**DIRECTIONS FOR THIS TASK:** In the listing below, count the lines containing the string "printed" and state only the number.

DATASET EXCERPTS section start

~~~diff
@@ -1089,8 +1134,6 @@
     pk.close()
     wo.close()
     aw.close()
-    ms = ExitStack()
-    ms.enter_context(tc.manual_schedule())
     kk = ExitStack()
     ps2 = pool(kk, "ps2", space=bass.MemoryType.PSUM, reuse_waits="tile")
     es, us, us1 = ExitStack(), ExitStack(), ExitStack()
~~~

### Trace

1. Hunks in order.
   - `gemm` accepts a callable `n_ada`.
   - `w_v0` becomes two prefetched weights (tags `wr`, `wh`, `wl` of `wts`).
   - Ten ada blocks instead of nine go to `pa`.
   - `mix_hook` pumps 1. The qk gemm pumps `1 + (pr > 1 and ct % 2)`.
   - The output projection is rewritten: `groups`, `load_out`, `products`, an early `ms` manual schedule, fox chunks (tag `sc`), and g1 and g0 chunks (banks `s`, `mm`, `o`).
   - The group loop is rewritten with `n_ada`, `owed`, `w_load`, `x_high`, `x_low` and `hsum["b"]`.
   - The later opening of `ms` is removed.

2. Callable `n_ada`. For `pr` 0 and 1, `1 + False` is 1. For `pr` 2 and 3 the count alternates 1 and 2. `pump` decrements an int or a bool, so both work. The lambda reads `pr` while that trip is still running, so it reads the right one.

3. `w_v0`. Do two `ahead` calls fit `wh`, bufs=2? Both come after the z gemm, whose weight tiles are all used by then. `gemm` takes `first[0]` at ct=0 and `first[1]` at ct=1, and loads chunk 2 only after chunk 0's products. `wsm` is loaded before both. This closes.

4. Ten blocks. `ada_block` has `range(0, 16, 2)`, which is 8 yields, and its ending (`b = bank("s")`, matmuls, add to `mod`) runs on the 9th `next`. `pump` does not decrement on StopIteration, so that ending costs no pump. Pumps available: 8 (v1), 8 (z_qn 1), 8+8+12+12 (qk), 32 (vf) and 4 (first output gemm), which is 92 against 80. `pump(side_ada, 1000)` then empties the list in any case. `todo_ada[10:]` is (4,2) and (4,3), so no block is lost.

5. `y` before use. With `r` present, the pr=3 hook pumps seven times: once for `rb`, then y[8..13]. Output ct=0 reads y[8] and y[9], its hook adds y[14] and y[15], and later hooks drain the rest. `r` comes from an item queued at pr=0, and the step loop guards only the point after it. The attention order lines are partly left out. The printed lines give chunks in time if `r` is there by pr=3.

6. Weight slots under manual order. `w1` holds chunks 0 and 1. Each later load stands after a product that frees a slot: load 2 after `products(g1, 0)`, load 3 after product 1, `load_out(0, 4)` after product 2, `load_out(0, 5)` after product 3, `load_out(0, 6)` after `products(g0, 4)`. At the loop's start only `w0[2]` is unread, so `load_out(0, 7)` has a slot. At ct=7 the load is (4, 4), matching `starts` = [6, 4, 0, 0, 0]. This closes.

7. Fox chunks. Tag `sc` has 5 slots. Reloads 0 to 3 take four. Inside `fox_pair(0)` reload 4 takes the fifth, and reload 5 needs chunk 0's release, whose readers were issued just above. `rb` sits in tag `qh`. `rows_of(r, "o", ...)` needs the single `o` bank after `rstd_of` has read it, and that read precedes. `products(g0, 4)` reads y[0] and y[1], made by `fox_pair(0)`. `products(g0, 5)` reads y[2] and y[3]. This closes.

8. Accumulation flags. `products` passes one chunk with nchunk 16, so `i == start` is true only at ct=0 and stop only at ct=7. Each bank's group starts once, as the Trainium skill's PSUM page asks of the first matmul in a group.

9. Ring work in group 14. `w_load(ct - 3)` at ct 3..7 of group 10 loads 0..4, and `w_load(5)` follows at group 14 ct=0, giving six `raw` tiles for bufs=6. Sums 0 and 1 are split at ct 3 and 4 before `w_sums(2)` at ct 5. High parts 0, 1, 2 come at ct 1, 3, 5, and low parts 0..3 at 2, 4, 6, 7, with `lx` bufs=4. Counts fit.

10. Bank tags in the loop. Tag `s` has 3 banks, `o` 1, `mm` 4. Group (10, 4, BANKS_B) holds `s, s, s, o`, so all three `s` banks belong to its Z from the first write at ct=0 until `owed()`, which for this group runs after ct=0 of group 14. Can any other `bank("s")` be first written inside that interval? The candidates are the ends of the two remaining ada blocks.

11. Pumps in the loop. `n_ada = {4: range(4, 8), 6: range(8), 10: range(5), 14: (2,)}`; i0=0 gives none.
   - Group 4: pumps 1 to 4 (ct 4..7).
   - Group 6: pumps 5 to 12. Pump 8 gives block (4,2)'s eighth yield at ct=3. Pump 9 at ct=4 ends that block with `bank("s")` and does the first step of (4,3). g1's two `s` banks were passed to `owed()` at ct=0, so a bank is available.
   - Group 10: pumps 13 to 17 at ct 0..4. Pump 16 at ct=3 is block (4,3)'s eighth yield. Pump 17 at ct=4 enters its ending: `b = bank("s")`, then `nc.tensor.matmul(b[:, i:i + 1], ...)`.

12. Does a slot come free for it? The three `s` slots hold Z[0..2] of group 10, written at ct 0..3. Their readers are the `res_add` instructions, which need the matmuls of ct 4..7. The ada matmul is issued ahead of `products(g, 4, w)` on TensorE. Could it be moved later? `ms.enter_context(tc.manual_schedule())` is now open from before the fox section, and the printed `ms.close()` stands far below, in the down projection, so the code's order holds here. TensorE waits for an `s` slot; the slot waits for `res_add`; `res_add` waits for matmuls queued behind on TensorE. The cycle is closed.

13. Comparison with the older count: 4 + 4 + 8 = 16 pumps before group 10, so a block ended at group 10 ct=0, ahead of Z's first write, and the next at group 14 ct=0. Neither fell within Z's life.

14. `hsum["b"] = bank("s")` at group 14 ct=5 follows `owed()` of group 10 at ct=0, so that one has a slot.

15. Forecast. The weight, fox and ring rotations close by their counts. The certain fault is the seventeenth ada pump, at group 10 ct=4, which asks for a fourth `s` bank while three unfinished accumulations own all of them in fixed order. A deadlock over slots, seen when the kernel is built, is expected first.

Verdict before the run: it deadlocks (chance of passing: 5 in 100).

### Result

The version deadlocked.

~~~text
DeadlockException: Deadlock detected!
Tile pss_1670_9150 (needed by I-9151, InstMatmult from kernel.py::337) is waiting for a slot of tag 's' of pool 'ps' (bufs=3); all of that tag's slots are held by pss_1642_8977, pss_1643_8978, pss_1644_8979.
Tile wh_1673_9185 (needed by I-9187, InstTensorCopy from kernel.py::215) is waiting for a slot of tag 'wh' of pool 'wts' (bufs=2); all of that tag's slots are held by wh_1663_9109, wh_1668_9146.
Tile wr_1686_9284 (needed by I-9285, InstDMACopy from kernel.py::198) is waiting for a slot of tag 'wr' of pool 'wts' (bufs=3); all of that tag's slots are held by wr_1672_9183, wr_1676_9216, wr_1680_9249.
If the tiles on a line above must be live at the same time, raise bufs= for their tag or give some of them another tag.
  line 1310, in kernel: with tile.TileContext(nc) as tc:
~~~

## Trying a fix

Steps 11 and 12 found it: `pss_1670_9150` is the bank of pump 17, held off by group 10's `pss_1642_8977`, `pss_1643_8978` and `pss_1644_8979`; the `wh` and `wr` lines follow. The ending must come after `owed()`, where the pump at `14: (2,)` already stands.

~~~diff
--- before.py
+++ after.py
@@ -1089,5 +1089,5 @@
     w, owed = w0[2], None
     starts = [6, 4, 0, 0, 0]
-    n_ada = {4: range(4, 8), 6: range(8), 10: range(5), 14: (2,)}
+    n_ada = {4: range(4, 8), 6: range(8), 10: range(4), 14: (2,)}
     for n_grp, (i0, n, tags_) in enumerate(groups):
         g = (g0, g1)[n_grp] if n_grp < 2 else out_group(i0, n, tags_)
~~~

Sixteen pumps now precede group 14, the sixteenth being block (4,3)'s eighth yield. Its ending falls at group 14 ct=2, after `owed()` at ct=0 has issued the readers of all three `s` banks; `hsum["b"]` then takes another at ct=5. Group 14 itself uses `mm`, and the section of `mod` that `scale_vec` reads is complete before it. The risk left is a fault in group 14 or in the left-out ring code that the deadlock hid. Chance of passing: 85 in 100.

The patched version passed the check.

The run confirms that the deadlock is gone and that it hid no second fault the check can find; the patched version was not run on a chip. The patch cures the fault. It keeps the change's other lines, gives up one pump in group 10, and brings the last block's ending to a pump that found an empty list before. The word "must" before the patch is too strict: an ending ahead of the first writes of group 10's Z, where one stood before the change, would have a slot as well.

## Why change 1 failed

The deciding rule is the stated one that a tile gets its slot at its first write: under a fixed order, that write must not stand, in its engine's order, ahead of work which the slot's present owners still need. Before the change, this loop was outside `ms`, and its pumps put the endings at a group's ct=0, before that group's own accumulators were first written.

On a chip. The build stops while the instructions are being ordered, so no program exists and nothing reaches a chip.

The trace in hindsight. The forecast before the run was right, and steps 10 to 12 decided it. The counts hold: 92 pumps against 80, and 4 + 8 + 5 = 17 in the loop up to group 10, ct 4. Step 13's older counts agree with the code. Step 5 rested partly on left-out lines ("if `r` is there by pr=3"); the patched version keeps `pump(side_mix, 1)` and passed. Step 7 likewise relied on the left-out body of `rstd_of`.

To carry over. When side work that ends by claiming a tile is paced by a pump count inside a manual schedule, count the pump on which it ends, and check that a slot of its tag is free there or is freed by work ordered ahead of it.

DATASET EXCERPTS section end

**RESPONSE TO THIS TASK:** 2